DATA:
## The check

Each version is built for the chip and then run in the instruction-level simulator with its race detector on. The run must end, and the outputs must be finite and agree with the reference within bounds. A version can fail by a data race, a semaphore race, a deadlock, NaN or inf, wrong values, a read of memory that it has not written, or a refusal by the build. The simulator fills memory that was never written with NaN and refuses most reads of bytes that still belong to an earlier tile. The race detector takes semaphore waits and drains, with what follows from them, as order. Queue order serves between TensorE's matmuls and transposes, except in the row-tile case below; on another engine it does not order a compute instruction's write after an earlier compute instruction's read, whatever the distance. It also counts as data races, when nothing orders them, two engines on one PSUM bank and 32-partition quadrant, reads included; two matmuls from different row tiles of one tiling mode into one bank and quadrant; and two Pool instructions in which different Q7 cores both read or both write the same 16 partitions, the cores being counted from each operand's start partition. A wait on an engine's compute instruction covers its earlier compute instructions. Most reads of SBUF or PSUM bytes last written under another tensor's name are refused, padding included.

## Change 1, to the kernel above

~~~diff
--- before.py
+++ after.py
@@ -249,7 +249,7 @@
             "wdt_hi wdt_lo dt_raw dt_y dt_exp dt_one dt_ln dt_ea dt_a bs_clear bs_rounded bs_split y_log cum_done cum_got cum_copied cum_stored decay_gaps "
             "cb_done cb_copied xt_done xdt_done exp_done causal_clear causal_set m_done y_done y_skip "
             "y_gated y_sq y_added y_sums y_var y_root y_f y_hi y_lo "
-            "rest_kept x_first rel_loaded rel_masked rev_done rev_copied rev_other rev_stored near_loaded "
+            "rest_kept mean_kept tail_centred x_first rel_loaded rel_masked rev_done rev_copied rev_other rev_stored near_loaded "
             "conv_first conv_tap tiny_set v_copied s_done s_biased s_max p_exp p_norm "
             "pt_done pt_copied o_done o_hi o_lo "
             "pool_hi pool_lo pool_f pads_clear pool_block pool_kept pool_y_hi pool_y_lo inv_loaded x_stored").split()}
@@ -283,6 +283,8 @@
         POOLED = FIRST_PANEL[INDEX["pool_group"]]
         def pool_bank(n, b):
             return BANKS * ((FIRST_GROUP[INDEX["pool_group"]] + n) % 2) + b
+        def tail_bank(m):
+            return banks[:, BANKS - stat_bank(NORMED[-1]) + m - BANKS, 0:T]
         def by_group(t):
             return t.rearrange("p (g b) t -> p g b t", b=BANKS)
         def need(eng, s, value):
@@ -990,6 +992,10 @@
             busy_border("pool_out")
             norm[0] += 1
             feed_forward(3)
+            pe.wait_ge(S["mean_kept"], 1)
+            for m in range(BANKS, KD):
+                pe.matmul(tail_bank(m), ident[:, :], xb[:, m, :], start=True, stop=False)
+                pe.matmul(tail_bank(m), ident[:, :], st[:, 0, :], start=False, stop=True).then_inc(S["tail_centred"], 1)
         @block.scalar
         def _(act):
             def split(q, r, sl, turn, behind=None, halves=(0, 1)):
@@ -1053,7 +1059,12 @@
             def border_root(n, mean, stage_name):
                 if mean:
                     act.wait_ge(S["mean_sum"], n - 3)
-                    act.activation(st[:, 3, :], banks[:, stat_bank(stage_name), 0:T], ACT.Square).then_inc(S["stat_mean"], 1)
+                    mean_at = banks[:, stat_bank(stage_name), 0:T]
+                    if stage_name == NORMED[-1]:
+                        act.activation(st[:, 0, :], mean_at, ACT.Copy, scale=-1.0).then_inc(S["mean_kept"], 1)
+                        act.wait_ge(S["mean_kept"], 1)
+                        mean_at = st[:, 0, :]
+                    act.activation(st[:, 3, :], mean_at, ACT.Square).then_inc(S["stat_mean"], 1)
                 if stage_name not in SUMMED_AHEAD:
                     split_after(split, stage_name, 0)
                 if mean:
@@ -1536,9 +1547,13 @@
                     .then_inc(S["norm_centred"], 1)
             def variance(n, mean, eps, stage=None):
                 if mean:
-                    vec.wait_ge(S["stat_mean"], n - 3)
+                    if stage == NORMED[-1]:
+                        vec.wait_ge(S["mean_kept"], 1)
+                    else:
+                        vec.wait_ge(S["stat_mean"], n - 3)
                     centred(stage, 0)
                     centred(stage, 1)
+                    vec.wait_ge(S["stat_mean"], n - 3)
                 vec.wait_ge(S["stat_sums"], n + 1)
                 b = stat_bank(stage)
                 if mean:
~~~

WHAT TO WORK ON: Reproduce the whole listing above, word for word.

RESULT:
## The check

Each version is built for the chip and then run in the instruction-level simulator with its race detector on. The run must end, and the outputs must be finite and agree with the reference within bounds. A version can fail by a data race, a semaphore race, a deadlock, NaN or inf, wrong values, a read of memory that it has not written, or a refusal by the build. The simulator fills memory that was never written with NaN and refuses most reads of bytes that still belong to an earlier tile. The race detector takes semaphore waits and drains, with what follows from them, as order. Queue order serves between TensorE's matmuls and transposes, except in the row-tile case below; on another engine it does not order a compute instruction's write after an earlier compute instruction's read, whatever the distance. It also counts as data races, when nothing orders them, two engines on one PSUM bank and 32-partition quadrant, reads included; two matmuls from different row tiles of one tiling mode into one bank and quadrant; and two Pool instructions in which different Q7 cores both read or both write the same 16 partitions, the cores being counted from each operand's start partition. A wait on an engine's compute instruction covers its earlier compute instructions. Most reads of SBUF or PSUM bytes last written under another tensor's name are refused, padding included.

## Change 1, to the kernel above

~~~diff
--- before.py
+++ after.py
@@ -249,7 +249,7 @@
             "wdt_hi wdt_lo dt_raw dt_y dt_exp dt_one dt_ln dt_ea dt_a bs_clear bs_rounded bs_split y_log cum_done cum_got cum_copied cum_stored decay_gaps "
             "cb_done cb_copied xt_done xdt_done exp_done causal_clear causal_set m_done y_done y_skip "
             "y_gated y_sq y_added y_sums y_var y_root y_f y_hi y_lo "
-            "rest_kept x_first rel_loaded rel_masked rev_done rev_copied rev_other rev_stored near_loaded "
+            "rest_kept mean_kept tail_centred x_first rel_loaded rel_masked rev_done rev_copied rev_other rev_stored near_loaded "
             "conv_first conv_tap tiny_set v_copied s_done s_biased s_max p_exp p_norm "
             "pt_done pt_copied o_done o_hi o_lo "
             "pool_hi pool_lo pool_f pads_clear pool_block pool_kept pool_y_hi pool_y_lo inv_loaded x_stored").split()}
@@ -283,6 +283,8 @@
         POOLED = FIRST_PANEL[INDEX["pool_group"]]
         def pool_bank(n, b):
             return BANKS * ((FIRST_GROUP[INDEX["pool_group"]] + n) % 2) + b
+        def tail_bank(m):
+            return banks[:, BANKS - stat_bank(NORMED[-1]) + m - BANKS, 0:T]
         def by_group(t):
             return t.rearrange("p (g b) t -> p g b t", b=BANKS)
         def need(eng, s, value):
@@ -990,6 +992,10 @@
             busy_border("pool_out")
             norm[0] += 1
             feed_forward(3)
+            pe.wait_ge(S["mean_kept"], 1)
+            for m in range(BANKS, KD):
+                pe.matmul(tail_bank(m), ident[:, :], xb[:, m, :], start=True, stop=False)
+                pe.matmul(tail_bank(m), ident[:, :], st[:, 0, :], start=False, stop=True).then_inc(S["tail_centred"], 1)
         @block.scalar
         def _(act):
             def split(q, r, sl, turn, behind=None, halves=(0, 1)):
@@ -1053,7 +1059,12 @@
             def border_root(n, mean, stage_name):
                 if mean:
                     act.wait_ge(S["mean_sum"], n - 3)
-                    act.activation(st[:, 3, :], banks[:, stat_bank(stage_name), 0:T], ACT.Square).then_inc(S["stat_mean"], 1)
+                    mean_at = banks[:, stat_bank(stage_name), 0:T]
+                    if stage_name == NORMED[-1]:
+                        act.activation(st[:, 0, :], mean_at, ACT.Copy, scale=-1.0).then_inc(S["mean_kept"], 1)
+                        act.wait_ge(S["mean_kept"], 1)
+                        mean_at = st[:, 0, :]
+                    act.activation(st[:, 3, :], mean_at, ACT.Square).then_inc(S["stat_mean"], 1)
                 if stage_name not in SUMMED_AHEAD:
                     split_after(split, stage_name, 0)
                 if mean:
@@ -1536,9 +1547,13 @@
                     .then_inc(S["norm_centred"], 1)
             def variance(n, mean, eps, stage=None):
                 if mean:
-                    vec.wait_ge(S["stat_mean"], n - 3)
+                    if stage == NORMED[-1]:
+                        vec.wait_ge(S["mean_kept"], 1)
+                    else:
+                        vec.wait_ge(S["stat_mean"], n - 3)
                     centred(stage, 0)
                     centred(stage, 1)
+                    vec.wait_ge(S["stat_mean"], n - 3)
                 vec.wait_ge(S["stat_sums"], n + 1)
                 b = stat_bank(stage)
                 if mean:
~~~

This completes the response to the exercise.